Data items
# # # # #
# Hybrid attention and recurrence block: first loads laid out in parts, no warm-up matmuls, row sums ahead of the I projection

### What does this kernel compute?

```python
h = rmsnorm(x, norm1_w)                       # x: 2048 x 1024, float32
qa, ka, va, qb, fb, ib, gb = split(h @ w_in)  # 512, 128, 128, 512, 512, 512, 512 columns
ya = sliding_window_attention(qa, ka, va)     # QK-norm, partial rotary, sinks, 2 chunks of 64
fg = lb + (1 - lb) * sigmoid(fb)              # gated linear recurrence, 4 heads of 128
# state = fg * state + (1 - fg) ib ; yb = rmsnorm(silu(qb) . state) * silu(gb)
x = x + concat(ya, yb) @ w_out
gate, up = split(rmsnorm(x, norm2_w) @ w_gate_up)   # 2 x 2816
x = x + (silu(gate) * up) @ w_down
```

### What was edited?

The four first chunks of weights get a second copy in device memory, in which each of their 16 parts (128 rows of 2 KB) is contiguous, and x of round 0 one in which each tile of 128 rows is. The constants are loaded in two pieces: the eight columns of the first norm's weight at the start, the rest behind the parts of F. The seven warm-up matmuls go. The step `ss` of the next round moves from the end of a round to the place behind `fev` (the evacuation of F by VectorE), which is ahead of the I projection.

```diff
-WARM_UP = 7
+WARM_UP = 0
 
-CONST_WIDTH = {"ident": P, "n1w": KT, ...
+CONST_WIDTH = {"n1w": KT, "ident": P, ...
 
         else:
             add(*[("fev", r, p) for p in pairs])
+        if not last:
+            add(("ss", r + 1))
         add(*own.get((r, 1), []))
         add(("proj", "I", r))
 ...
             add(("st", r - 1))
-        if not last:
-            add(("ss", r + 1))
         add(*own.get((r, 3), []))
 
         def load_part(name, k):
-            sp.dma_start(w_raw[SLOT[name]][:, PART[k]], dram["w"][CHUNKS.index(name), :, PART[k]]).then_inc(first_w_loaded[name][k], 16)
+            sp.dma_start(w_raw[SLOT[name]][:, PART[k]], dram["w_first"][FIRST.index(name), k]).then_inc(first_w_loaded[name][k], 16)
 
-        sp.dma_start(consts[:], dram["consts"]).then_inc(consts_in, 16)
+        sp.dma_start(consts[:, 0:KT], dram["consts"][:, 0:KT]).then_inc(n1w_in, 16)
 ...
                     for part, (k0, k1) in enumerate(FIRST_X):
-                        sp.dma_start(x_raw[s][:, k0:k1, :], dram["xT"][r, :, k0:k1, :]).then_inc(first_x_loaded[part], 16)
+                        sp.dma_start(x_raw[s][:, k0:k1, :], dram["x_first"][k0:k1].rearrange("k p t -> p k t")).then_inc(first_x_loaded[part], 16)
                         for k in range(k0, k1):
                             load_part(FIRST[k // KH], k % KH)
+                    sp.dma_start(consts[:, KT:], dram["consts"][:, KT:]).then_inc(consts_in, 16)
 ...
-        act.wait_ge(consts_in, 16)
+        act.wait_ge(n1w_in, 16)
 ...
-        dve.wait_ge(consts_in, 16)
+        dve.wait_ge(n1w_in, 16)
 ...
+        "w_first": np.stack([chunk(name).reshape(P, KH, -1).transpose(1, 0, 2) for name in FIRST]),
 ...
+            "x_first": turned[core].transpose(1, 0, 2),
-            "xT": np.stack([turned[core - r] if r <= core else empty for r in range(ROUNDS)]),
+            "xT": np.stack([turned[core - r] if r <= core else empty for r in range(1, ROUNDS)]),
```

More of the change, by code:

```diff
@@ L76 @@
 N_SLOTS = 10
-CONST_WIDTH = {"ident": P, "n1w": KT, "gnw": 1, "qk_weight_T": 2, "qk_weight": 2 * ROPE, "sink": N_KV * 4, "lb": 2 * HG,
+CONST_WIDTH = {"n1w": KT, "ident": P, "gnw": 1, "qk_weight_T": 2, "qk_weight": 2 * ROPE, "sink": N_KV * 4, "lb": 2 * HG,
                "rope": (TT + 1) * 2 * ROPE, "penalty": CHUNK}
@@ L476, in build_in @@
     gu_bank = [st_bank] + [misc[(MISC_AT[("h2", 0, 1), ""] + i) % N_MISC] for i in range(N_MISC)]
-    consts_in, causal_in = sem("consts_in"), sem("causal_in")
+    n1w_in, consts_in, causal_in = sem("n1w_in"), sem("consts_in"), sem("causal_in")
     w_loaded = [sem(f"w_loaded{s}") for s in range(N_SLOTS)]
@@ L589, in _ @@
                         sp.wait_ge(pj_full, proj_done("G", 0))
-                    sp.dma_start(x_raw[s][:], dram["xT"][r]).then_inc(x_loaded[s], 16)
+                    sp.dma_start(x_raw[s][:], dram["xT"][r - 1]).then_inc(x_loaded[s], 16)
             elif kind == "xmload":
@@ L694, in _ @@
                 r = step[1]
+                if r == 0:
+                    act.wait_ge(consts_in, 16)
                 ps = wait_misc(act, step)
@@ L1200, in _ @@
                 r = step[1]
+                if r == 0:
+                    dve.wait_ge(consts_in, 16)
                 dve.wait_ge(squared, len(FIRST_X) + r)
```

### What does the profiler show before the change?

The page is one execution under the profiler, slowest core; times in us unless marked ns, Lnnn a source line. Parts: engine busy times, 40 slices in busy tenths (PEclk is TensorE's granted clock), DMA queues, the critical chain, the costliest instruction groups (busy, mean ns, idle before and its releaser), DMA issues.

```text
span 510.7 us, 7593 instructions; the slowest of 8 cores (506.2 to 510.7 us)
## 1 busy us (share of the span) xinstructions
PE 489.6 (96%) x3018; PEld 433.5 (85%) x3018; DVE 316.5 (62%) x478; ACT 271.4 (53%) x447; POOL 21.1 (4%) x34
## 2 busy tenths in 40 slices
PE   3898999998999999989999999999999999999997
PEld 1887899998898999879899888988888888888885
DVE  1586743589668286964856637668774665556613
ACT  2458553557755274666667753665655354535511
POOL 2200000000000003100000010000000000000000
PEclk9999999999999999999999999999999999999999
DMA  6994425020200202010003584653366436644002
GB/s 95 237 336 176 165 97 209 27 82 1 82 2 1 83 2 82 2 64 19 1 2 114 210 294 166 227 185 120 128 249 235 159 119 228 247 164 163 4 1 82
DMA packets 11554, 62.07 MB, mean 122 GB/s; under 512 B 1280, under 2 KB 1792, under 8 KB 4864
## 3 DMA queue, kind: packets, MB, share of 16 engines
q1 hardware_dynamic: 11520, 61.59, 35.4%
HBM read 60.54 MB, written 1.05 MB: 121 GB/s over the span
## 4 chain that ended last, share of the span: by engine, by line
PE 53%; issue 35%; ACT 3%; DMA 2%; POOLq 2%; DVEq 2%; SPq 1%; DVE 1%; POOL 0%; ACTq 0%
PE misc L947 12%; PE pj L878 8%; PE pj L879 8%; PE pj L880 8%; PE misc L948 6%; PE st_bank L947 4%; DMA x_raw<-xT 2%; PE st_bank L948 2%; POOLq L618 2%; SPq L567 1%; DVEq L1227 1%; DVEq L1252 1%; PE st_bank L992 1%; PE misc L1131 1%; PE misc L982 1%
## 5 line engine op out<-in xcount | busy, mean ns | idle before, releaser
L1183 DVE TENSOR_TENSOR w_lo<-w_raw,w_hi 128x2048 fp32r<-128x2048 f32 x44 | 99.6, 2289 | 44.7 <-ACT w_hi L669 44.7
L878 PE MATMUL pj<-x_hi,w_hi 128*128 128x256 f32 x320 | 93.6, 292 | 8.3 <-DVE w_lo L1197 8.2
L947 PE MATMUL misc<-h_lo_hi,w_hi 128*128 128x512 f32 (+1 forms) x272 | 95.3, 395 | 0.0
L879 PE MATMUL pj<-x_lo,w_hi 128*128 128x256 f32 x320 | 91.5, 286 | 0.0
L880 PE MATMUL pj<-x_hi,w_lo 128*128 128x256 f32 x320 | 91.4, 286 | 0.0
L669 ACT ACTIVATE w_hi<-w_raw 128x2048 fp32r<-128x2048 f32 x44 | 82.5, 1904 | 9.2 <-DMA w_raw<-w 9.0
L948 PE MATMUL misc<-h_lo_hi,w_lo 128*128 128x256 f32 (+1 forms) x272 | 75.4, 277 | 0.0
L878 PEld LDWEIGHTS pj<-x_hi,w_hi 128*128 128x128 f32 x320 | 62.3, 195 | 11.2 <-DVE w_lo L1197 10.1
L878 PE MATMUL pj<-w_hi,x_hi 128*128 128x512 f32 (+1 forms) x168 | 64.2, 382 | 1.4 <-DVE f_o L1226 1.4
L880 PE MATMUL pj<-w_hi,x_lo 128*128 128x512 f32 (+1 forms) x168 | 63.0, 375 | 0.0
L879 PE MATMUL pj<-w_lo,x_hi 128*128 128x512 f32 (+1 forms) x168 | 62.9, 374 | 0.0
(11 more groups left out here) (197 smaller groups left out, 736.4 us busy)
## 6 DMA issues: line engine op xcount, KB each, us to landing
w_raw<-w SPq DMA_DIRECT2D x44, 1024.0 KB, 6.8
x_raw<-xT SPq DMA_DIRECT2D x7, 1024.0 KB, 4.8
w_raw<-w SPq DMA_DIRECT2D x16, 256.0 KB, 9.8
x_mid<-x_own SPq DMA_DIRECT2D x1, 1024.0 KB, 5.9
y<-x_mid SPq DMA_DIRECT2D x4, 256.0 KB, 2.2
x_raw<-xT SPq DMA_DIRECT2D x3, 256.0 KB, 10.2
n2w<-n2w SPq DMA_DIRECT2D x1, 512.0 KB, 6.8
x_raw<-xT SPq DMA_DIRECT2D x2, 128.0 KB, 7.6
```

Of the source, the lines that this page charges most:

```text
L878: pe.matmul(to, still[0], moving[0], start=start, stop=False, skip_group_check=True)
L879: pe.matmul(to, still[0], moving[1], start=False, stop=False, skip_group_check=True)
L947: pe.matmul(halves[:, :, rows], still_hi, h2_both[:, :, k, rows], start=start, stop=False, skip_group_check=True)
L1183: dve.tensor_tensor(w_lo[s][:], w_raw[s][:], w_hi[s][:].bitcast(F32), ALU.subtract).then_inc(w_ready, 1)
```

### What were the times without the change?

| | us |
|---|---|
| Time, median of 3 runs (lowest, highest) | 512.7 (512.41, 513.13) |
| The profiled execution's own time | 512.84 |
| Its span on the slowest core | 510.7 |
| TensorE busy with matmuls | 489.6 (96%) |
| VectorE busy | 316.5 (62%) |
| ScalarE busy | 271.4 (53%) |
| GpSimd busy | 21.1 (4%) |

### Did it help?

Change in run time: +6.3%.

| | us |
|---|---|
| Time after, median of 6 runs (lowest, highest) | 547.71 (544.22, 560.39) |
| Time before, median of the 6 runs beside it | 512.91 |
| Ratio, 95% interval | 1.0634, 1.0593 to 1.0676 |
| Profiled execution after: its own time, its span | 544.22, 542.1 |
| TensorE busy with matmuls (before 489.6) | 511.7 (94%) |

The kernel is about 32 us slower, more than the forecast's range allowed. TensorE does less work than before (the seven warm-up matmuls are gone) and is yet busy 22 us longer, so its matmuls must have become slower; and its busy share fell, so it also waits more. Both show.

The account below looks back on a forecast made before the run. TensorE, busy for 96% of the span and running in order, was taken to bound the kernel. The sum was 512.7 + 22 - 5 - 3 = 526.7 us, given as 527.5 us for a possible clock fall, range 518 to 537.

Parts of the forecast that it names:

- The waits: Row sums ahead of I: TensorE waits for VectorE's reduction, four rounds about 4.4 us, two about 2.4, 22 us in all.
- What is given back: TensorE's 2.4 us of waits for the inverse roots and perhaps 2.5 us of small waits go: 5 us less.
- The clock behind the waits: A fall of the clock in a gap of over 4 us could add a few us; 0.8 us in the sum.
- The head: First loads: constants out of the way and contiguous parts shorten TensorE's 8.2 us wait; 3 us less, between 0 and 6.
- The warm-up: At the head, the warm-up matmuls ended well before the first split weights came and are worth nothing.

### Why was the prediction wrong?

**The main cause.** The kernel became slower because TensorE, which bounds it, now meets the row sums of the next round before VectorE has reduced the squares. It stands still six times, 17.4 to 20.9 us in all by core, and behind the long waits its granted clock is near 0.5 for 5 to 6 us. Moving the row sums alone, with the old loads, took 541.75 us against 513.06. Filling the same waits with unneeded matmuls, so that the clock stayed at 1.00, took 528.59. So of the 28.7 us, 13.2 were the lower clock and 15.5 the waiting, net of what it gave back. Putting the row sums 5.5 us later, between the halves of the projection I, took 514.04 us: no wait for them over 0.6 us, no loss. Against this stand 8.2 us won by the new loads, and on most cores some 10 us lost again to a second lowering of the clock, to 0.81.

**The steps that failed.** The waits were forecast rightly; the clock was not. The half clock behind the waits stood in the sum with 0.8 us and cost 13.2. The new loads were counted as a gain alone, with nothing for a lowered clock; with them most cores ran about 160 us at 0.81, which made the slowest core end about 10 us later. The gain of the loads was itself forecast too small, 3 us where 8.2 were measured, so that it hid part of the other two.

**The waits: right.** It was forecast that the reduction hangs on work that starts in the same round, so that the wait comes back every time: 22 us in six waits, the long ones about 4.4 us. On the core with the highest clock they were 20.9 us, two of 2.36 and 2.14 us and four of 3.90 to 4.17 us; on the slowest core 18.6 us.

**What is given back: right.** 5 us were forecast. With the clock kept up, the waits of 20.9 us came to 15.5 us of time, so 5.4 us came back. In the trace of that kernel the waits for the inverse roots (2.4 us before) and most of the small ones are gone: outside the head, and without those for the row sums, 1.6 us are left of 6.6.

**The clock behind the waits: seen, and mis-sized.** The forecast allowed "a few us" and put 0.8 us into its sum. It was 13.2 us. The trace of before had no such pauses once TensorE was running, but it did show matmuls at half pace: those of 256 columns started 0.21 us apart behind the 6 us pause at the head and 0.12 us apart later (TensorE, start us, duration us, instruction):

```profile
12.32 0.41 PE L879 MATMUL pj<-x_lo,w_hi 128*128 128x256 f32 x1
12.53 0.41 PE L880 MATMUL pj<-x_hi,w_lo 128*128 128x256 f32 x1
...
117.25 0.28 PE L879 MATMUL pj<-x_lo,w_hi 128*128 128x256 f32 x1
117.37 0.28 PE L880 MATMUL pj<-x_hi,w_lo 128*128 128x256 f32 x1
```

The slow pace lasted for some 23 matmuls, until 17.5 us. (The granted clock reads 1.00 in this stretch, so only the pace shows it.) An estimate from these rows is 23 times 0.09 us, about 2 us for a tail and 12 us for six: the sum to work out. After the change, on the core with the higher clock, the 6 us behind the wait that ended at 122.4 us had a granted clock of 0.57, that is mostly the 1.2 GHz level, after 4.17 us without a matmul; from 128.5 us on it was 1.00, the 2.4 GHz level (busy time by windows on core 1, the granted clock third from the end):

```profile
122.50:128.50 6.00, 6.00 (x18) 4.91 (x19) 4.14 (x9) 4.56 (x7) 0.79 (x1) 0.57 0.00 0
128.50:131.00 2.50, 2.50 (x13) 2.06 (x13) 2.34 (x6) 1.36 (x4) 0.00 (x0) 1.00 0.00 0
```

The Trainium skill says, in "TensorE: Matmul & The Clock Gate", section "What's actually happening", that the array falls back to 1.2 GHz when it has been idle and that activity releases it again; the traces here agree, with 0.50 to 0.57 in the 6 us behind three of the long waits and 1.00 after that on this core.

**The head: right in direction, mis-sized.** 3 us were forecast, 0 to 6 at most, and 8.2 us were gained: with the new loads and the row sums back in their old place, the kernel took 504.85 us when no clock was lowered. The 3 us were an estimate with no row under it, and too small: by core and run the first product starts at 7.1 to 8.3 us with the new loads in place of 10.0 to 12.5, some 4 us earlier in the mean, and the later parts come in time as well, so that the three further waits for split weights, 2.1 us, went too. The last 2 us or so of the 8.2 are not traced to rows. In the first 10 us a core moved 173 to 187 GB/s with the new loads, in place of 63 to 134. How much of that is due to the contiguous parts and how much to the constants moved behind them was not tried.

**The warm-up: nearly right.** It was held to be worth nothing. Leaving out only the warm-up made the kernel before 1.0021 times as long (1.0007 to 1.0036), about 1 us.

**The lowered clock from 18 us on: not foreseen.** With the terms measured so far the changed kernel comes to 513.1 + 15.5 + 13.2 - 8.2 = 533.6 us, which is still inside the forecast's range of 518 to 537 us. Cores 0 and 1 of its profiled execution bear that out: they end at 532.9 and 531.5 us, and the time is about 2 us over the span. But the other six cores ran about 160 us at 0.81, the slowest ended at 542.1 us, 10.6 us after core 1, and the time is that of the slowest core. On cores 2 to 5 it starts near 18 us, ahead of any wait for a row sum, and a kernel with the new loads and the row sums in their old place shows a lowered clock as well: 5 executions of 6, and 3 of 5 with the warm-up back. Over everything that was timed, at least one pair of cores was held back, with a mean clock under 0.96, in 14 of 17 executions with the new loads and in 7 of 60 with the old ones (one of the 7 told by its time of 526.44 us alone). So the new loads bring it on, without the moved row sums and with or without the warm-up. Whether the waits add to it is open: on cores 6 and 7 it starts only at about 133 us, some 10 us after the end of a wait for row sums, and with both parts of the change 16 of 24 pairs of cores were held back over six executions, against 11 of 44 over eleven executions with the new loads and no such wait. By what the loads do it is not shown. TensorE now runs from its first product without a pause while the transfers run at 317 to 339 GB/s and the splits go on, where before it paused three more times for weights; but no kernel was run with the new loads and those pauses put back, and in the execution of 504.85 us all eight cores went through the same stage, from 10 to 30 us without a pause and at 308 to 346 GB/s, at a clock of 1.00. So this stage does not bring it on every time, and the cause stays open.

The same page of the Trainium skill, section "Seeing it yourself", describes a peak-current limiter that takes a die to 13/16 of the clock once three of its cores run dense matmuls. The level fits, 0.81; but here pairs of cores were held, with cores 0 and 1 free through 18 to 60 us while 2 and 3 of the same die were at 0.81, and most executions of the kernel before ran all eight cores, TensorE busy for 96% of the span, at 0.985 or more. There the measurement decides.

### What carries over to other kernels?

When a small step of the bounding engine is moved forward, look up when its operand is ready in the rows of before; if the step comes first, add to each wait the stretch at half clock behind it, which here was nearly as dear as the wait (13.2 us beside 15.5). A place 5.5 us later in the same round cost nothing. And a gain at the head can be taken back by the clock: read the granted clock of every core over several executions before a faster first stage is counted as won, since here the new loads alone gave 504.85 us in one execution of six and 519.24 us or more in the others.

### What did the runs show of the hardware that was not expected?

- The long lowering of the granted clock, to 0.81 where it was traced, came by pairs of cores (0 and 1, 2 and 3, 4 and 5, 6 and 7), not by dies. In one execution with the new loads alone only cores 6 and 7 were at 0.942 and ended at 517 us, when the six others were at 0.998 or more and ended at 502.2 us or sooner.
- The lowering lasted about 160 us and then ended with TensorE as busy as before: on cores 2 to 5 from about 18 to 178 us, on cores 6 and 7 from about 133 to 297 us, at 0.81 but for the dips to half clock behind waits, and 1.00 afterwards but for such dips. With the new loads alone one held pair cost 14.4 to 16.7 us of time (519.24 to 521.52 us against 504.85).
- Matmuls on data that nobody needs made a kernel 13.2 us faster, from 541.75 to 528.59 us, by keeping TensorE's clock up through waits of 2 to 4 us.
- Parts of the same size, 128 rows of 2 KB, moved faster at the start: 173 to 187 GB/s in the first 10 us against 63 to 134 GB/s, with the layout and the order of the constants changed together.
# # # # #
Show all lines above holding "True".

## Response to the task
L878: pe.matmul(to, still[0], moving[0], start=start, stop=False, skip_group_check=True)
L879: pe.matmul(to, still[0], moving[1], start=False, stop=False, skip_group_check=True)
L947: pe.matmul(halves[:, :, rows], still_hi, h2_both[:, :, k, rows], start=start, stop=False, skip_group_check=True)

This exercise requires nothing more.